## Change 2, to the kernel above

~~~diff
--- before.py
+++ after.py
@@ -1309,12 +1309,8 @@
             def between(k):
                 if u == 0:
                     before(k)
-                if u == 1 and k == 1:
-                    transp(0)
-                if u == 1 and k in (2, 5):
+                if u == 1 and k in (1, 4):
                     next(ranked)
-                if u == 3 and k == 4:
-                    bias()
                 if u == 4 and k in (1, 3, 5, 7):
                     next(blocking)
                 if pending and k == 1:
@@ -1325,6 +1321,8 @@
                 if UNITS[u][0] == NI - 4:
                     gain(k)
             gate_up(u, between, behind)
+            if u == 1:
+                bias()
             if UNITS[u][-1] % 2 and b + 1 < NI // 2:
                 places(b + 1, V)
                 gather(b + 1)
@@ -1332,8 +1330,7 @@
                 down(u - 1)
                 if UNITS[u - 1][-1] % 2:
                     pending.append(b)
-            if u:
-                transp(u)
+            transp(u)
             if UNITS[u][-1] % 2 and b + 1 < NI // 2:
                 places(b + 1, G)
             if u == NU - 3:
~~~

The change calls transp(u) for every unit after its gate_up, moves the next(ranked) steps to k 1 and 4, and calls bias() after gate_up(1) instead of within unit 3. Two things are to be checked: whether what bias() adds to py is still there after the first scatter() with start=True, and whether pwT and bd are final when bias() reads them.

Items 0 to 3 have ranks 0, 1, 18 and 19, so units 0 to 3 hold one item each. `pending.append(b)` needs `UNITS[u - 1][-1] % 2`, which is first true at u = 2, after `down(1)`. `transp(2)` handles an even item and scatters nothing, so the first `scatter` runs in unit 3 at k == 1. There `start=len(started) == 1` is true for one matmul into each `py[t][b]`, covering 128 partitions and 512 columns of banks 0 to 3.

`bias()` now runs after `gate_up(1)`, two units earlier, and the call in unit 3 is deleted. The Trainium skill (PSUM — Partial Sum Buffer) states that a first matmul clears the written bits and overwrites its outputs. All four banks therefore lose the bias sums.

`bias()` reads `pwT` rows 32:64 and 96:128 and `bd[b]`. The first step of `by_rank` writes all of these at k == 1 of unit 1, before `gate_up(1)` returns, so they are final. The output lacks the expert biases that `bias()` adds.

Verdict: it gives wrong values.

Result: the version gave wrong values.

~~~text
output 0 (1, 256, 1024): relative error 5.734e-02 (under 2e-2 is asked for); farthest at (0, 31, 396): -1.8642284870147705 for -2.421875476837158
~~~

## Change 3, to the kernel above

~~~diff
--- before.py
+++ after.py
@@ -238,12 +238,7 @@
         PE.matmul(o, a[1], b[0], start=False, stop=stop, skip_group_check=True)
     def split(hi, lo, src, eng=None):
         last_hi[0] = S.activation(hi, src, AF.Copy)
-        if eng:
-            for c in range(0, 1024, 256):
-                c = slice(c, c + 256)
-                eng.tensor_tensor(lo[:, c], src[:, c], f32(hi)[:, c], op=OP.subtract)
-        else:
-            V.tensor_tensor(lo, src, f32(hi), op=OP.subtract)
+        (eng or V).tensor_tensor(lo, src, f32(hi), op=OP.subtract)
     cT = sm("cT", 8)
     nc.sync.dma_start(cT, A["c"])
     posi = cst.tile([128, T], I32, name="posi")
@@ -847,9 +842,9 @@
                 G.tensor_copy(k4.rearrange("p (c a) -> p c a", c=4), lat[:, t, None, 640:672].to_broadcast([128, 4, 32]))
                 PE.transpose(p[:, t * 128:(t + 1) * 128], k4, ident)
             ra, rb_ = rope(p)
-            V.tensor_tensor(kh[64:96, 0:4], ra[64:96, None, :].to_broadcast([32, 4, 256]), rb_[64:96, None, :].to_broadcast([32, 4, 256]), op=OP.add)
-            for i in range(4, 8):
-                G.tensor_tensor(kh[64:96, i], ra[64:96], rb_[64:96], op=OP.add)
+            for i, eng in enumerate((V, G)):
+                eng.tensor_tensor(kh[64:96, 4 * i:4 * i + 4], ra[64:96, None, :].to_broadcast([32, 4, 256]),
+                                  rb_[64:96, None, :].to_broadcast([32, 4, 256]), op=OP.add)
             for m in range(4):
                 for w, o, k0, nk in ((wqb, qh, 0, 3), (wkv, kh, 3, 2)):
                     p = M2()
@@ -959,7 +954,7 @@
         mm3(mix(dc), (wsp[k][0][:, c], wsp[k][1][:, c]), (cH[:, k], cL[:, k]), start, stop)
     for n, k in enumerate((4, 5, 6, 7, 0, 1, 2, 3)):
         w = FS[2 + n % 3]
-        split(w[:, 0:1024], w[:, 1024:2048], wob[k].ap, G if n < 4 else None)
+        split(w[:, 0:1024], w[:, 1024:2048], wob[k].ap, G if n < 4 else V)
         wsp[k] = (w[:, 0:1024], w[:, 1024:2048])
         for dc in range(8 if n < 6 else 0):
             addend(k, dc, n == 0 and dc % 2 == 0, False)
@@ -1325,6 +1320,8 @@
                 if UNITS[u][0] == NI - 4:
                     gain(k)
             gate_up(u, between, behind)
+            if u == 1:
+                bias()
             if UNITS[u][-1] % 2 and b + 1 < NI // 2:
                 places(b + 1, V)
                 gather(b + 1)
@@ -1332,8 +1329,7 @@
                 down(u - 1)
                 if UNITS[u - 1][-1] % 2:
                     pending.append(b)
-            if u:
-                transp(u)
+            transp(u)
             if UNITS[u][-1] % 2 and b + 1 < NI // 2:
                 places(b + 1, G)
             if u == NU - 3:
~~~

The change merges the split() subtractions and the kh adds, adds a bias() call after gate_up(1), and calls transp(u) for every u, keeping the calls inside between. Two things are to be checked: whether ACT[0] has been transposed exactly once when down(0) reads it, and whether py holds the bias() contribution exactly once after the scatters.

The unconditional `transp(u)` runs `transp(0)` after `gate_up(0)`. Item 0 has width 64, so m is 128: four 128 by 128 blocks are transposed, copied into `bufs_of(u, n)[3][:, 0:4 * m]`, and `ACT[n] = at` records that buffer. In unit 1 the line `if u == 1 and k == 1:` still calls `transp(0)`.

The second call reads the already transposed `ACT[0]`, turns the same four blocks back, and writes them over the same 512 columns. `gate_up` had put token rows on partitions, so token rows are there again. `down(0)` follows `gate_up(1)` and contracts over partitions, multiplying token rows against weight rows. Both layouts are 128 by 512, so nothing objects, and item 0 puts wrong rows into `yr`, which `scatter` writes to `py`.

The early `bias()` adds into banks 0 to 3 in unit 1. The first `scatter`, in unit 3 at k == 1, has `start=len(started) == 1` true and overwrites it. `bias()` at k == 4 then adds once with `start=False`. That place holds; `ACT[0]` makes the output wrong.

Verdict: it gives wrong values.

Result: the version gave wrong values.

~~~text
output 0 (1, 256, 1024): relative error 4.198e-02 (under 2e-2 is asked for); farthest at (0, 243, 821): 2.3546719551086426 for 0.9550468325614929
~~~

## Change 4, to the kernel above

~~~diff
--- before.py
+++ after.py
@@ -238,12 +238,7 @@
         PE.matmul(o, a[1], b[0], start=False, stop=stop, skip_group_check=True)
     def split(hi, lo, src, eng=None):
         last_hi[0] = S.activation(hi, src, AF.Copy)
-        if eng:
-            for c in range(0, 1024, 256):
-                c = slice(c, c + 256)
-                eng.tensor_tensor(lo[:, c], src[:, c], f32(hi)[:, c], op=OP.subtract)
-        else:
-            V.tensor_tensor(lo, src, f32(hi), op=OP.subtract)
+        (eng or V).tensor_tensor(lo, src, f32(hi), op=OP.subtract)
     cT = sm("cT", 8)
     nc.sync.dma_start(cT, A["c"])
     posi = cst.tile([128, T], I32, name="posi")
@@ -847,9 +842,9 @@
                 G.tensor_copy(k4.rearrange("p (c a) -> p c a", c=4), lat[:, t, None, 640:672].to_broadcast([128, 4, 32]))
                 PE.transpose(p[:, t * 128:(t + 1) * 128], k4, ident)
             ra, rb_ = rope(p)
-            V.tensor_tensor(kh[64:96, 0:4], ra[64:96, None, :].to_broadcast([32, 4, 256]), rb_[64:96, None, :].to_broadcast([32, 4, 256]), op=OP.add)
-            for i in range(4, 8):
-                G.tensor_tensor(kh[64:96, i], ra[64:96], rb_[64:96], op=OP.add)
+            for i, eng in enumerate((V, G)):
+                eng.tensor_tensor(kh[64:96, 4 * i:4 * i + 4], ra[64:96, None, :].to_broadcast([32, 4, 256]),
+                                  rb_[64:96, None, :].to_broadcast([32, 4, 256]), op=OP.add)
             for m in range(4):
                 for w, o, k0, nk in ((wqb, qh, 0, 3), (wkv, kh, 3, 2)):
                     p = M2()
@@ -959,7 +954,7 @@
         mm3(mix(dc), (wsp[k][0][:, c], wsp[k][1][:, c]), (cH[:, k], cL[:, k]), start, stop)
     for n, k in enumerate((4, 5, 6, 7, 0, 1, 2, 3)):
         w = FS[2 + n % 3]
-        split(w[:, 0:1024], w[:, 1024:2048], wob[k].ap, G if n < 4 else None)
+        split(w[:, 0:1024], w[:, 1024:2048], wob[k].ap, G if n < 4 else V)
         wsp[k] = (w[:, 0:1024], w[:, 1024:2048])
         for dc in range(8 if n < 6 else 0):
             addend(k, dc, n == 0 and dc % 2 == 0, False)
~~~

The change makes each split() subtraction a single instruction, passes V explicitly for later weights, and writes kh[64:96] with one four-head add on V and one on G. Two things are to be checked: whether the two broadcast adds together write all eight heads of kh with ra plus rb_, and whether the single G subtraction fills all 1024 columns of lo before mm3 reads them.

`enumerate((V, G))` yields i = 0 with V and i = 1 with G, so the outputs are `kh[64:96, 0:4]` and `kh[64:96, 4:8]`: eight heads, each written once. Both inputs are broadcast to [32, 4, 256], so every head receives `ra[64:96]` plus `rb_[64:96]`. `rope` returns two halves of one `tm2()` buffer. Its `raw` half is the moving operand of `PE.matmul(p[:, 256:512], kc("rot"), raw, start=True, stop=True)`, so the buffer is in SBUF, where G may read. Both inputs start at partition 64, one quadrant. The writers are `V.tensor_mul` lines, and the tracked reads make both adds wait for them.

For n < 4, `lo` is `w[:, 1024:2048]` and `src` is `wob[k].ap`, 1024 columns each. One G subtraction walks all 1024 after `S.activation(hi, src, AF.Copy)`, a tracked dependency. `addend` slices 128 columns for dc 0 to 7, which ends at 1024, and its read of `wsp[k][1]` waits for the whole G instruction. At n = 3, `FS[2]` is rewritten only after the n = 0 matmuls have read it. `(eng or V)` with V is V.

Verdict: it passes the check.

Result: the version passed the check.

:: Required action ::
If a line in the entries above holds the word "kernel", count it; then report the total alone.

:: Exercise response ::
3